Collected data:
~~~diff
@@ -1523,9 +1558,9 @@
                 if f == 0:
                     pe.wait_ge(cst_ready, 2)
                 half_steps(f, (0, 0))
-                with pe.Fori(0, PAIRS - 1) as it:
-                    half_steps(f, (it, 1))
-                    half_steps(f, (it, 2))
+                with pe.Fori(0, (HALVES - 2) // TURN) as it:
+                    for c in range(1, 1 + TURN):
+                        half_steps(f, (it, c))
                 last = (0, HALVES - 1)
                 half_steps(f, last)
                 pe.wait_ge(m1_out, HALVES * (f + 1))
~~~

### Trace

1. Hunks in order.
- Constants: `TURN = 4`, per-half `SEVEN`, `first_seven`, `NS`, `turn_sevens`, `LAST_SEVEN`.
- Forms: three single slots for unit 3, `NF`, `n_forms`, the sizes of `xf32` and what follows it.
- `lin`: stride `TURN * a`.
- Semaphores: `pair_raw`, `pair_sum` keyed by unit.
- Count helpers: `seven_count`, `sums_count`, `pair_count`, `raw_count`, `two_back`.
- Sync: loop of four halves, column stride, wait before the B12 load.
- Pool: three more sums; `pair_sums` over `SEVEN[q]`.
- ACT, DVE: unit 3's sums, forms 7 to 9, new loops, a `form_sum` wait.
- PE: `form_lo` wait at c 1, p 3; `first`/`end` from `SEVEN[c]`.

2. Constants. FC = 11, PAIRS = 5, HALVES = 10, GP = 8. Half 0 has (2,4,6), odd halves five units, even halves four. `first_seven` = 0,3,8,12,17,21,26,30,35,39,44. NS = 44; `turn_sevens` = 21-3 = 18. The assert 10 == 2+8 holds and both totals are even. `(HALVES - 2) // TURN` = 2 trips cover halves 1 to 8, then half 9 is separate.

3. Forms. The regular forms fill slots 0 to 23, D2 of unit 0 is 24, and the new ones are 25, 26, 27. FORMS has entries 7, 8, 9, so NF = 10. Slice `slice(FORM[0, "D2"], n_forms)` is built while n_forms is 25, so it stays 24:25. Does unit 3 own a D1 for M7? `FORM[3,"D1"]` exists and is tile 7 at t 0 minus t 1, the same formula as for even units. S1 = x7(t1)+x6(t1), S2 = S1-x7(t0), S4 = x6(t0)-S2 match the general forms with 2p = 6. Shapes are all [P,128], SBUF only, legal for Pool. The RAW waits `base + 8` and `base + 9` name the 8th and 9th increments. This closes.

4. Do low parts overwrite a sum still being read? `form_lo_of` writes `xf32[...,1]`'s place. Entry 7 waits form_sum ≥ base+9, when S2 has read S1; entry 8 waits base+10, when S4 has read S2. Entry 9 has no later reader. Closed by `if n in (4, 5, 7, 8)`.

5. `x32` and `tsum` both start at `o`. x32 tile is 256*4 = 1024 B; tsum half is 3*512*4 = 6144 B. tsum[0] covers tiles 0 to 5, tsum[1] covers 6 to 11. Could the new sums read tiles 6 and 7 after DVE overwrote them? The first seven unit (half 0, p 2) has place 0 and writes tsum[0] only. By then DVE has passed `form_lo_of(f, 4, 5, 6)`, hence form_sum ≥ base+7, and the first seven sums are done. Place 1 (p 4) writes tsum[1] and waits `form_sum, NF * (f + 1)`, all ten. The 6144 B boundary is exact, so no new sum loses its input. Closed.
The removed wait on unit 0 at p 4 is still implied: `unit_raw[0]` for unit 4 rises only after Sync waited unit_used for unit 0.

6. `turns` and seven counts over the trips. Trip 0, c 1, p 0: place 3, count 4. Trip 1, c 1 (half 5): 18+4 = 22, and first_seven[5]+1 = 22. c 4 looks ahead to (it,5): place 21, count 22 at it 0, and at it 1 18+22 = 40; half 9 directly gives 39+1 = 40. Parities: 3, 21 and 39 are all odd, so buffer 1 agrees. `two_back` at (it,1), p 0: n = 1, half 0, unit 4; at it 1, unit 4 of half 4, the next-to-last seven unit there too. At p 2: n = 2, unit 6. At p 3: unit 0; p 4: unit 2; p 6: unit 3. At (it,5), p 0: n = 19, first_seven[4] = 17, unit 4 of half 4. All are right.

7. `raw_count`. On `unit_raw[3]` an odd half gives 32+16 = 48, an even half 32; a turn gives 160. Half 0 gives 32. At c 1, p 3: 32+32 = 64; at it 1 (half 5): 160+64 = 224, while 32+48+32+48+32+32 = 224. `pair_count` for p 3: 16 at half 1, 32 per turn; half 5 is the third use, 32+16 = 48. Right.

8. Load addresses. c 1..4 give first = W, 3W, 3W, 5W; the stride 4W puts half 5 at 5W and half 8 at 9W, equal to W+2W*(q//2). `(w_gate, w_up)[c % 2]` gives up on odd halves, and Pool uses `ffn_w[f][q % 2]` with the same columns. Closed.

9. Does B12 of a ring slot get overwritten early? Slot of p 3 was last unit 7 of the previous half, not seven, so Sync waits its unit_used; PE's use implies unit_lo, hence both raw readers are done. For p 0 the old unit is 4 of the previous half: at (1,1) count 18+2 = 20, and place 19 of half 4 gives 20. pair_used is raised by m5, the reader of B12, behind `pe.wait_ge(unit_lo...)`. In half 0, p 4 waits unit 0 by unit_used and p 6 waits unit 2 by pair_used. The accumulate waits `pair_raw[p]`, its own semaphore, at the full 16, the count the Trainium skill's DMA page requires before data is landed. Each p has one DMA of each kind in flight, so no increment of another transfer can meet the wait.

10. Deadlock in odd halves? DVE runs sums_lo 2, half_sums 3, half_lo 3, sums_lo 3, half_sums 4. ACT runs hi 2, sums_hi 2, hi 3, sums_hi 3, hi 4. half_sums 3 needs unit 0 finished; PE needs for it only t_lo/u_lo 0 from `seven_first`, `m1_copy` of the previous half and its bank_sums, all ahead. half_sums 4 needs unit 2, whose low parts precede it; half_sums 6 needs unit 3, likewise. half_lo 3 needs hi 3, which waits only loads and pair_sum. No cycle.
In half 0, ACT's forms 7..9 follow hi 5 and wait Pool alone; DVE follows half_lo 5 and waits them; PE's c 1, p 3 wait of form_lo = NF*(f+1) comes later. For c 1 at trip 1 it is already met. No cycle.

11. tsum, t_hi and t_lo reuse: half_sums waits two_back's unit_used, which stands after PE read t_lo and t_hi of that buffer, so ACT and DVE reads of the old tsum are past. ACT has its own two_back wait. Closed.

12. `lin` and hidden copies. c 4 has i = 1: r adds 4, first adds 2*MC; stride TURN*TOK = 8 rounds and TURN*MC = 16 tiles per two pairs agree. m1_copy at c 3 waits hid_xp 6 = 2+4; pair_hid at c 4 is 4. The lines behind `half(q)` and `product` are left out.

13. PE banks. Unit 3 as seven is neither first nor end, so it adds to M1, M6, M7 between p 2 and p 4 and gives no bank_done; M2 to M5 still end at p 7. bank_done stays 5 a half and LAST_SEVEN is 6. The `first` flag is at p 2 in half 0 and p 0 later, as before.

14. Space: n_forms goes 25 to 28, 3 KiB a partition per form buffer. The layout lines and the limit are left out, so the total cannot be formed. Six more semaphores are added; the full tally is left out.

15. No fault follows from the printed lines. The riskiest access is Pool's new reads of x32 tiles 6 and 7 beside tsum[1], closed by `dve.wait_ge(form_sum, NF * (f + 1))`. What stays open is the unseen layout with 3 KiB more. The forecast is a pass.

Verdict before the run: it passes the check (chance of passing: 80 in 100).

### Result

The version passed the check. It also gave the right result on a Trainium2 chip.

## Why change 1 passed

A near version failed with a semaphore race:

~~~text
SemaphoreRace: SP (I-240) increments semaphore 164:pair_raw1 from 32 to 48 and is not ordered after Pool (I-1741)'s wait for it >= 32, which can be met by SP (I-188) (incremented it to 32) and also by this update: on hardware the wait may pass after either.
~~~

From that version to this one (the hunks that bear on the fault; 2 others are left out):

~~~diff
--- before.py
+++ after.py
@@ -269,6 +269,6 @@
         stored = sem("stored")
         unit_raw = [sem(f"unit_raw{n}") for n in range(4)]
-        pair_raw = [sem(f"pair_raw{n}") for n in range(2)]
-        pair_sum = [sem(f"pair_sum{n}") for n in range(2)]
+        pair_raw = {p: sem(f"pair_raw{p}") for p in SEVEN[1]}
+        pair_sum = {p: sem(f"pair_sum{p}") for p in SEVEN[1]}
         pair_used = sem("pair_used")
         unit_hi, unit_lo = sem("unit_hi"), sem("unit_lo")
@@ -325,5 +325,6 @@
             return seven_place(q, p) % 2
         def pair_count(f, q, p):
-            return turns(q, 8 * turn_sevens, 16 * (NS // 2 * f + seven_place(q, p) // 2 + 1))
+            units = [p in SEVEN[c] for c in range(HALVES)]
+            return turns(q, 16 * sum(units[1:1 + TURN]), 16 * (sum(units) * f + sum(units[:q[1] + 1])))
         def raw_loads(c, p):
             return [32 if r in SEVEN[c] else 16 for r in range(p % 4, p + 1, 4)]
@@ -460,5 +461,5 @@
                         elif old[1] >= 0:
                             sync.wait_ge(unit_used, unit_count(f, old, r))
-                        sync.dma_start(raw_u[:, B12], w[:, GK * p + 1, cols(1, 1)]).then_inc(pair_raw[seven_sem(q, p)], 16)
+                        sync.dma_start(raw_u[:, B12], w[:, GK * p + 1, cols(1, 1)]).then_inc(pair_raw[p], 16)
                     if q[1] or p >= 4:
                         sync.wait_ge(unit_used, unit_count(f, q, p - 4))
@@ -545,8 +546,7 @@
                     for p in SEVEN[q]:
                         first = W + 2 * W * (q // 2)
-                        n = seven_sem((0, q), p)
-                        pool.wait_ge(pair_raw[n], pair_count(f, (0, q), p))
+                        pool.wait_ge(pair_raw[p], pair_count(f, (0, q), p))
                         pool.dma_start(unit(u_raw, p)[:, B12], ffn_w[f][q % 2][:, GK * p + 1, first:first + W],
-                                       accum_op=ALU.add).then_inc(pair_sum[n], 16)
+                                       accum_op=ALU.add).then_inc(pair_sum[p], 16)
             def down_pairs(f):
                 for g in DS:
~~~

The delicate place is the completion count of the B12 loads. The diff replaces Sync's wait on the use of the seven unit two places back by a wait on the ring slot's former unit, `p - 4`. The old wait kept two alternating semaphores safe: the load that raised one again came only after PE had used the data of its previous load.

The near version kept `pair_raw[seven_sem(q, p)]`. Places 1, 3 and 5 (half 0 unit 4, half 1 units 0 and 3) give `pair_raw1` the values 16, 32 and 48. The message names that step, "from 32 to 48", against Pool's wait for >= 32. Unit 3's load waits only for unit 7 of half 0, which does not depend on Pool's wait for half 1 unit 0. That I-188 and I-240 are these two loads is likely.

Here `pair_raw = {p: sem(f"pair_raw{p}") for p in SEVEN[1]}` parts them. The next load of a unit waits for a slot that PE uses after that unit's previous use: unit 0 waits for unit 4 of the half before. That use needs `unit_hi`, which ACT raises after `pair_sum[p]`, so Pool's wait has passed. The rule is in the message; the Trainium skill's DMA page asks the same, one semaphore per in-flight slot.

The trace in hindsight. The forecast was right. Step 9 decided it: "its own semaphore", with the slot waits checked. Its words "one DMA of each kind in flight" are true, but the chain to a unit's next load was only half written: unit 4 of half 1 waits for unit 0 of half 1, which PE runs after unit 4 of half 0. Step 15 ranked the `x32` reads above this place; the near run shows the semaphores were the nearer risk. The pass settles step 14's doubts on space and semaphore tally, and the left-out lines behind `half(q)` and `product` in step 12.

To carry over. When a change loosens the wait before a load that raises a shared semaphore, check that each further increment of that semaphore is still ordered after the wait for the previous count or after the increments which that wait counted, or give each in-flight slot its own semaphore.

DESCRIPTION OF THE TASK:
Above are the records; from them, give again exactly the lines from the one containing "keyed by unit." to the one containing "4. Do low parts", both lines included, and nothing more.

RESPONSE:
- Semaphores: `pair_raw`, `pair_sum` keyed by unit.
- Count helpers: `seven_count`, `sums_count`, `pair_count`, `raw_count`, `two_back`.
- Sync: loop of four halves, column stride, wait before the B12 load.
- Pool: three more sums; `pair_sums` over `SEVEN[q]`.
- ACT, DVE: unit 3's sums, forms 7 to 9, new loops, a `form_sum` wait.
- PE: `form_lo` wait at c 1, p 3; `first`/`end` from `SEVEN[c]`.

2. Constants. FC = 11, PAIRS = 5, HALVES = 10, GP = 8. Half 0 has (2,4,6), odd halves five units, even halves four. `first_seven` = 0,3,8,12,17,21,26,30,35,39,44. NS = 44; `turn_sevens` = 21-3 = 18. The assert 10 == 2+8 holds and both totals are even. `(HALVES - 2) // TURN` = 2 trips cover halves 1 to 8, then half 9 is separate.

3. Forms. The regular forms fill slots 0 to 23, D2 of unit 0 is 24, and the new ones are 25, 26, 27. FORMS has entries 7, 8, 9, so NF = 10. Slice `slice(FORM[0, "D2"], n_forms)` is built while n_forms is 25, so it stays 24:25. Does unit 3 own a D1 for M7? `FORM[3,"D1"]` exists and is tile 7 at t 0 minus t 1, the same formula as for even units. S1 = x7(t1)+x6(t1), S2 = S1-x7(t0), S4 = x6(t0)-S2 match the general forms with 2p = 6. Shapes are all [P,128], SBUF only, legal for Pool. The RAW waits `base + 8` and `base + 9` name the 8th and 9th increments. This closes.

4. Do low parts overwrite a sum still being read? `form_lo_of` writes `xf32[...,1]`'s place. Entry 7 waits form_sum ≥ base+9, when S2 has read S1; entry 8 waits base+10, when S4 has read S2. Entry 9 has no later reader. Closed by `if n in (4, 5, 7, 8)`.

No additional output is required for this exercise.